Dataset entries below:
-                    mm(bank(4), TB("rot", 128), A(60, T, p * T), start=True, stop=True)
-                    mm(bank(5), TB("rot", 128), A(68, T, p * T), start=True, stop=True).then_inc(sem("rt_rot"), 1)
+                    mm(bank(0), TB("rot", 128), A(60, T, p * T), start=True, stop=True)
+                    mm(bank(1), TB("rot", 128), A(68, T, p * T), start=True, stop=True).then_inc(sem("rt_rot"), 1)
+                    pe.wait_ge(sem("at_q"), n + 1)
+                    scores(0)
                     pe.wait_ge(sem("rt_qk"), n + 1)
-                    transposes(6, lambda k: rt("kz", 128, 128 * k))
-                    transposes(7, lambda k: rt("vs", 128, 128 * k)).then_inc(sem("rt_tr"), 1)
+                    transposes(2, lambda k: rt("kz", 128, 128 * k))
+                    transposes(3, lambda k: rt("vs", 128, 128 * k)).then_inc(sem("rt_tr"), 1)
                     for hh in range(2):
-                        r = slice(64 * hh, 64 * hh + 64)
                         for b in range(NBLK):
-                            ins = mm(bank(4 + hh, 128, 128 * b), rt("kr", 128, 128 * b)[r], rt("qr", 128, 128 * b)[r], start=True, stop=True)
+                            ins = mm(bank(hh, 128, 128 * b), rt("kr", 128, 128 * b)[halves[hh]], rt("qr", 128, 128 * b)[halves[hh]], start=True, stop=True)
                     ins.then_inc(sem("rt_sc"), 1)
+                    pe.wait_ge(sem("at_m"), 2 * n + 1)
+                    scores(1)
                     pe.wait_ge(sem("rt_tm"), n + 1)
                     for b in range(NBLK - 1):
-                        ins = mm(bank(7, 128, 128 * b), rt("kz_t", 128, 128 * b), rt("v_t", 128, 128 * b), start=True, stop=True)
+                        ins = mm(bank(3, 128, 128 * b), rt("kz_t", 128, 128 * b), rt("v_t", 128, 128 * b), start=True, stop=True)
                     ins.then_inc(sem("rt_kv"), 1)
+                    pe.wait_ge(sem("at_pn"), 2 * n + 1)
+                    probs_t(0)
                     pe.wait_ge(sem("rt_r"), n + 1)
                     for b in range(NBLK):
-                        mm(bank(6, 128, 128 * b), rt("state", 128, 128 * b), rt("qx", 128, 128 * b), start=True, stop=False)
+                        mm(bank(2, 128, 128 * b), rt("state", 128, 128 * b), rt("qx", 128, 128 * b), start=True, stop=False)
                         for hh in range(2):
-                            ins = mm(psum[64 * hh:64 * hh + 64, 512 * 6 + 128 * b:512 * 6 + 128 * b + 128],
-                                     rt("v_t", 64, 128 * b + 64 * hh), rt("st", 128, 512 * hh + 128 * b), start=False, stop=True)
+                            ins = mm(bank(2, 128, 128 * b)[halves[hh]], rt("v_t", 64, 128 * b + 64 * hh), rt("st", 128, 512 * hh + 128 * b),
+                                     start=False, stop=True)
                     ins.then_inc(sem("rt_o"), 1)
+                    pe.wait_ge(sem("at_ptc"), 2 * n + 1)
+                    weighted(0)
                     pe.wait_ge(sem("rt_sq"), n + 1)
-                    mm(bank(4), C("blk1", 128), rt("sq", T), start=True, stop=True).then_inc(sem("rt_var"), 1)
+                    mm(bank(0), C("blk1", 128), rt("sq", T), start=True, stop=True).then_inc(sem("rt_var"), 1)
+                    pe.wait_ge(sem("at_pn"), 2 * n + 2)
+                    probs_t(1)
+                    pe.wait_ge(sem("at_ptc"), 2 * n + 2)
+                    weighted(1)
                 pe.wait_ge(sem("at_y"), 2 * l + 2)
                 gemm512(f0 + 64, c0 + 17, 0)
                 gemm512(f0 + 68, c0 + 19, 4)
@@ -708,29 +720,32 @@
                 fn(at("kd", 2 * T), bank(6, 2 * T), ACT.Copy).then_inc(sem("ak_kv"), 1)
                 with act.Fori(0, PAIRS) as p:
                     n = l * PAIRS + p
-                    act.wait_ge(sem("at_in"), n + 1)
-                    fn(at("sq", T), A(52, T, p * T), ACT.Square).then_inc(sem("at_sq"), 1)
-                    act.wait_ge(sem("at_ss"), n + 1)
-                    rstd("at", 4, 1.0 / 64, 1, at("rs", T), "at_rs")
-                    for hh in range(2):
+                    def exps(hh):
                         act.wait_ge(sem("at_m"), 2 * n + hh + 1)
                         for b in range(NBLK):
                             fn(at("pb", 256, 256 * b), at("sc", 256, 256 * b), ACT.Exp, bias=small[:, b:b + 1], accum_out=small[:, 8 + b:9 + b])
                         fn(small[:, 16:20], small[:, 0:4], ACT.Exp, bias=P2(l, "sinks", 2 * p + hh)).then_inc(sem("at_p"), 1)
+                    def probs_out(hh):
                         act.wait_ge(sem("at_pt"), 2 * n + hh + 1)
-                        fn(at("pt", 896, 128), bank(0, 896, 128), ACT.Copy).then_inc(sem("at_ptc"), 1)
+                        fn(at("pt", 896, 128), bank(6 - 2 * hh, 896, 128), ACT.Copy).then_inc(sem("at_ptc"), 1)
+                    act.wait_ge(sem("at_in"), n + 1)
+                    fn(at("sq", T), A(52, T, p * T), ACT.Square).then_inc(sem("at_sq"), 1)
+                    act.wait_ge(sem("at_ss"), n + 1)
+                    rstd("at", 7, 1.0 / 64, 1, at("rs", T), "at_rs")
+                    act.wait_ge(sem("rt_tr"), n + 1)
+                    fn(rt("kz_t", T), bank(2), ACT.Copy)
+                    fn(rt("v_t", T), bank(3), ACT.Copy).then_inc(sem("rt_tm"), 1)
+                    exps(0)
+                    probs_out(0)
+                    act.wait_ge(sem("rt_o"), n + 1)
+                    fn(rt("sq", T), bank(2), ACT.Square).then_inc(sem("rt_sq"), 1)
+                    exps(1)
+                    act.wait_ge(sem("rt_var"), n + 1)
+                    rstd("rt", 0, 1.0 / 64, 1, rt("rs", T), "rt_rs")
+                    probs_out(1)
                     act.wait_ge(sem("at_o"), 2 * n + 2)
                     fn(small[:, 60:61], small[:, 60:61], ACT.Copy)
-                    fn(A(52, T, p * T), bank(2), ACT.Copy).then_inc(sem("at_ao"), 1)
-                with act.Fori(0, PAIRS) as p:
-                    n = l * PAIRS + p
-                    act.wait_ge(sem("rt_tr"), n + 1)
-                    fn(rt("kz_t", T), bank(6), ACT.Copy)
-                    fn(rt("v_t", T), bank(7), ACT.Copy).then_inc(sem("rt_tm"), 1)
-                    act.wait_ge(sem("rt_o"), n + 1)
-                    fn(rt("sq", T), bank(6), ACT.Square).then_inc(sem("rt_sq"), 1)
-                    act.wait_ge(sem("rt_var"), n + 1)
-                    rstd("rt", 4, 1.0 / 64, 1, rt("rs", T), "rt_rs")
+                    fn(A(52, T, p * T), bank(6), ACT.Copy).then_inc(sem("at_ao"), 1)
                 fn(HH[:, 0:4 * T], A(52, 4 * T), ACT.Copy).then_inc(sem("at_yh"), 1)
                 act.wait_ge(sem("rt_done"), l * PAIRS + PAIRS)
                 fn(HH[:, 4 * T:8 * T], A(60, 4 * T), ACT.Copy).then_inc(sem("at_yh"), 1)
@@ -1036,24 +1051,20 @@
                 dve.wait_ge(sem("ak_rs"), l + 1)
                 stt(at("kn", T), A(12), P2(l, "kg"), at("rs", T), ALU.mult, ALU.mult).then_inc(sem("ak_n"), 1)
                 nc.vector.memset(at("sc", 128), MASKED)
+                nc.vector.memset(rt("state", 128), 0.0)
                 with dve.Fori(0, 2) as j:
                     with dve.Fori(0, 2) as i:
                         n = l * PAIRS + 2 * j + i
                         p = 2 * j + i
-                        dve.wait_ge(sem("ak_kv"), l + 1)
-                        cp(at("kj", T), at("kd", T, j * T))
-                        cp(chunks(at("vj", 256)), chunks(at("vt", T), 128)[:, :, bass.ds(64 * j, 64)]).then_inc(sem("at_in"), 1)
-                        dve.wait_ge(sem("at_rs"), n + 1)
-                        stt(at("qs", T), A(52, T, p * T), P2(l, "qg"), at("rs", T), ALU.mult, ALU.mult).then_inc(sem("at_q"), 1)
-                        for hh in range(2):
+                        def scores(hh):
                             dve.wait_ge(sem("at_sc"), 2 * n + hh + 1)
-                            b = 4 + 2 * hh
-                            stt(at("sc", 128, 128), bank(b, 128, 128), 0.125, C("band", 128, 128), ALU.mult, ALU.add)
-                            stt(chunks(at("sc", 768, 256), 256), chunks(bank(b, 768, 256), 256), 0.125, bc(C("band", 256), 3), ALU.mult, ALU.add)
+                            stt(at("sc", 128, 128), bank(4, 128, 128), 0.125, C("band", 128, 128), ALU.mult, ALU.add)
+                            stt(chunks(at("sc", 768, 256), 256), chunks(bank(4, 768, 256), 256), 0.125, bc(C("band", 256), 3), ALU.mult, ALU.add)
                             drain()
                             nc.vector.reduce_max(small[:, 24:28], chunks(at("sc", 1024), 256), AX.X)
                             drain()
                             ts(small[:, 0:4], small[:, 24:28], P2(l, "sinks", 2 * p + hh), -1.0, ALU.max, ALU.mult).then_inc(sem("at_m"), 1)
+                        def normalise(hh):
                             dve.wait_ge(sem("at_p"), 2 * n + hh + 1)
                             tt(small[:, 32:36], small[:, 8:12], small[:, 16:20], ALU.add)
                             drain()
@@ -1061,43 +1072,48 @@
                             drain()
End of Dataset entries.
▶ [Directions for this task] Only the number is wanted: how many lines of the material above include the word "sinks"?

▶ [Your response] 2